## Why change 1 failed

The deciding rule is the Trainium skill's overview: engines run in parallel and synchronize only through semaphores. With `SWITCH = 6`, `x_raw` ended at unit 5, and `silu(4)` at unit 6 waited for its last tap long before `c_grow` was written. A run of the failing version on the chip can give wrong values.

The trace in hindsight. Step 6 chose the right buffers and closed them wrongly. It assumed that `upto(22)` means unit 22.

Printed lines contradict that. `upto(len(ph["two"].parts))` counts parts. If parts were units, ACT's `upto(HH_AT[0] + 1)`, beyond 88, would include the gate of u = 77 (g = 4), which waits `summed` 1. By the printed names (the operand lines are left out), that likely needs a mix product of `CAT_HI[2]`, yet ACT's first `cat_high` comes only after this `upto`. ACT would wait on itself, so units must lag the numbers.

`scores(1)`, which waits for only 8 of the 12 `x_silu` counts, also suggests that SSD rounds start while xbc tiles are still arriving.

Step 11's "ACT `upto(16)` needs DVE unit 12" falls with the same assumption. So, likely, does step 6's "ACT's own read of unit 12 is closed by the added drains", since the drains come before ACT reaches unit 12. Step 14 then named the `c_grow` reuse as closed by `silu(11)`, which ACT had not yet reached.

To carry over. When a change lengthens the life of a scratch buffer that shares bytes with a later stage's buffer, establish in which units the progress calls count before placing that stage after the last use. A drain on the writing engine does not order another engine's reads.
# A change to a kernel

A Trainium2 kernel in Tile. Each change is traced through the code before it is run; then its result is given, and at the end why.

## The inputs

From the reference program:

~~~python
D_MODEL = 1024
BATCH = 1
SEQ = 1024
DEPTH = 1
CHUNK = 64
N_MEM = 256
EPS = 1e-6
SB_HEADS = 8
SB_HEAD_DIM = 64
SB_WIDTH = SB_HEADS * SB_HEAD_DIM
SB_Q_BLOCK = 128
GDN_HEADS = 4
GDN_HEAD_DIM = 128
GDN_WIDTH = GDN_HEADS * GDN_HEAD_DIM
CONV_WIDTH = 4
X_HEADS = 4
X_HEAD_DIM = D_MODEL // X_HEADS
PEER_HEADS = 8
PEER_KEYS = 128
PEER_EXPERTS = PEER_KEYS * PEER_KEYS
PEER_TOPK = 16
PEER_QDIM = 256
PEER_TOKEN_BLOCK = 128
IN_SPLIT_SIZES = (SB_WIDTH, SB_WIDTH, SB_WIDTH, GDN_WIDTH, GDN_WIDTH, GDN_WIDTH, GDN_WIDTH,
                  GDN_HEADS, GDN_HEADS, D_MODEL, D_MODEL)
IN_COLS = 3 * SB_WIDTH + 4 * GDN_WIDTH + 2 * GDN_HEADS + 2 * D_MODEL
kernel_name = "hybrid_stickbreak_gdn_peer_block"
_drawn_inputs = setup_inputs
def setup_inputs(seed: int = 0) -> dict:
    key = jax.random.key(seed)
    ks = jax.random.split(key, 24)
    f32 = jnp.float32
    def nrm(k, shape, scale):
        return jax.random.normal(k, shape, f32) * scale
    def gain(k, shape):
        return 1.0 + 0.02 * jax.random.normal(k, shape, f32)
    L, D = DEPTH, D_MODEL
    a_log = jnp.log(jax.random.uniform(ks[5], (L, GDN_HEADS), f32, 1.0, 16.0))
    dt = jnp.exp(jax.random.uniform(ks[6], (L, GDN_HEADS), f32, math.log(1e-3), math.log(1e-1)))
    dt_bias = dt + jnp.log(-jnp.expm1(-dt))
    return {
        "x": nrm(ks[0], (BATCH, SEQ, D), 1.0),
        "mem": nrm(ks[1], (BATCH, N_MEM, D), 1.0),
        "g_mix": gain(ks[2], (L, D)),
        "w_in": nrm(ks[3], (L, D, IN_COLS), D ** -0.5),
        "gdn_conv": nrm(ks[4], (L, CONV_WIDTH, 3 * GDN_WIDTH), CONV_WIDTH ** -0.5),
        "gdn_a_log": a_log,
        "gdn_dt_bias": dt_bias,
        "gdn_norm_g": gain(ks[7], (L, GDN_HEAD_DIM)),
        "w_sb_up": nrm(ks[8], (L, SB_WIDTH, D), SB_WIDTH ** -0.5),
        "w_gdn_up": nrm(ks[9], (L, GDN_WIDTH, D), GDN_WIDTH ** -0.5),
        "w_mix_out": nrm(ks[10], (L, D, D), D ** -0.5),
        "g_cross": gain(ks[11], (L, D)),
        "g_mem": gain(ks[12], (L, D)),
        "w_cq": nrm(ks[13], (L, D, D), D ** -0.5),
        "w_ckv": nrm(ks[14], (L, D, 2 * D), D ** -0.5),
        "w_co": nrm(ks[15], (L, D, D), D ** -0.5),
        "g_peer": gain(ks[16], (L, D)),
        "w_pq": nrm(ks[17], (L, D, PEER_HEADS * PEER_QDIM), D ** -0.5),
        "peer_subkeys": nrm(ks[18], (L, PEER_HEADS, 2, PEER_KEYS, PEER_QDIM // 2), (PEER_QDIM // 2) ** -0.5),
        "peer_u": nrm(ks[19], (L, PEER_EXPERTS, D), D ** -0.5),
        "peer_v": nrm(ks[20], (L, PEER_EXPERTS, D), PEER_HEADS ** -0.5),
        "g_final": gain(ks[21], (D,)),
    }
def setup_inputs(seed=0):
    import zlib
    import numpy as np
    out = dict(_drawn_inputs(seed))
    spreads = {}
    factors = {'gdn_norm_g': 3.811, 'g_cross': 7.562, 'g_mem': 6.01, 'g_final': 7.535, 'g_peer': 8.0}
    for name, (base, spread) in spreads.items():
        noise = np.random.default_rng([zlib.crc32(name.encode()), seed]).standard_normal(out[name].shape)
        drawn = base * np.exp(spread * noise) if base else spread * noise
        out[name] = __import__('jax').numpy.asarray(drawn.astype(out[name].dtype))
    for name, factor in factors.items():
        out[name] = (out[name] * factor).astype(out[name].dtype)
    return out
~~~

* **BRIEF**: Among the lines above, find those carrying the word "base" and copy them out.

* **RESULT FOR THIS EXERCISE**:
    for name, (base, spread) in spreads.items():
        drawn = base * np.exp(spread * noise) if base else spread * noise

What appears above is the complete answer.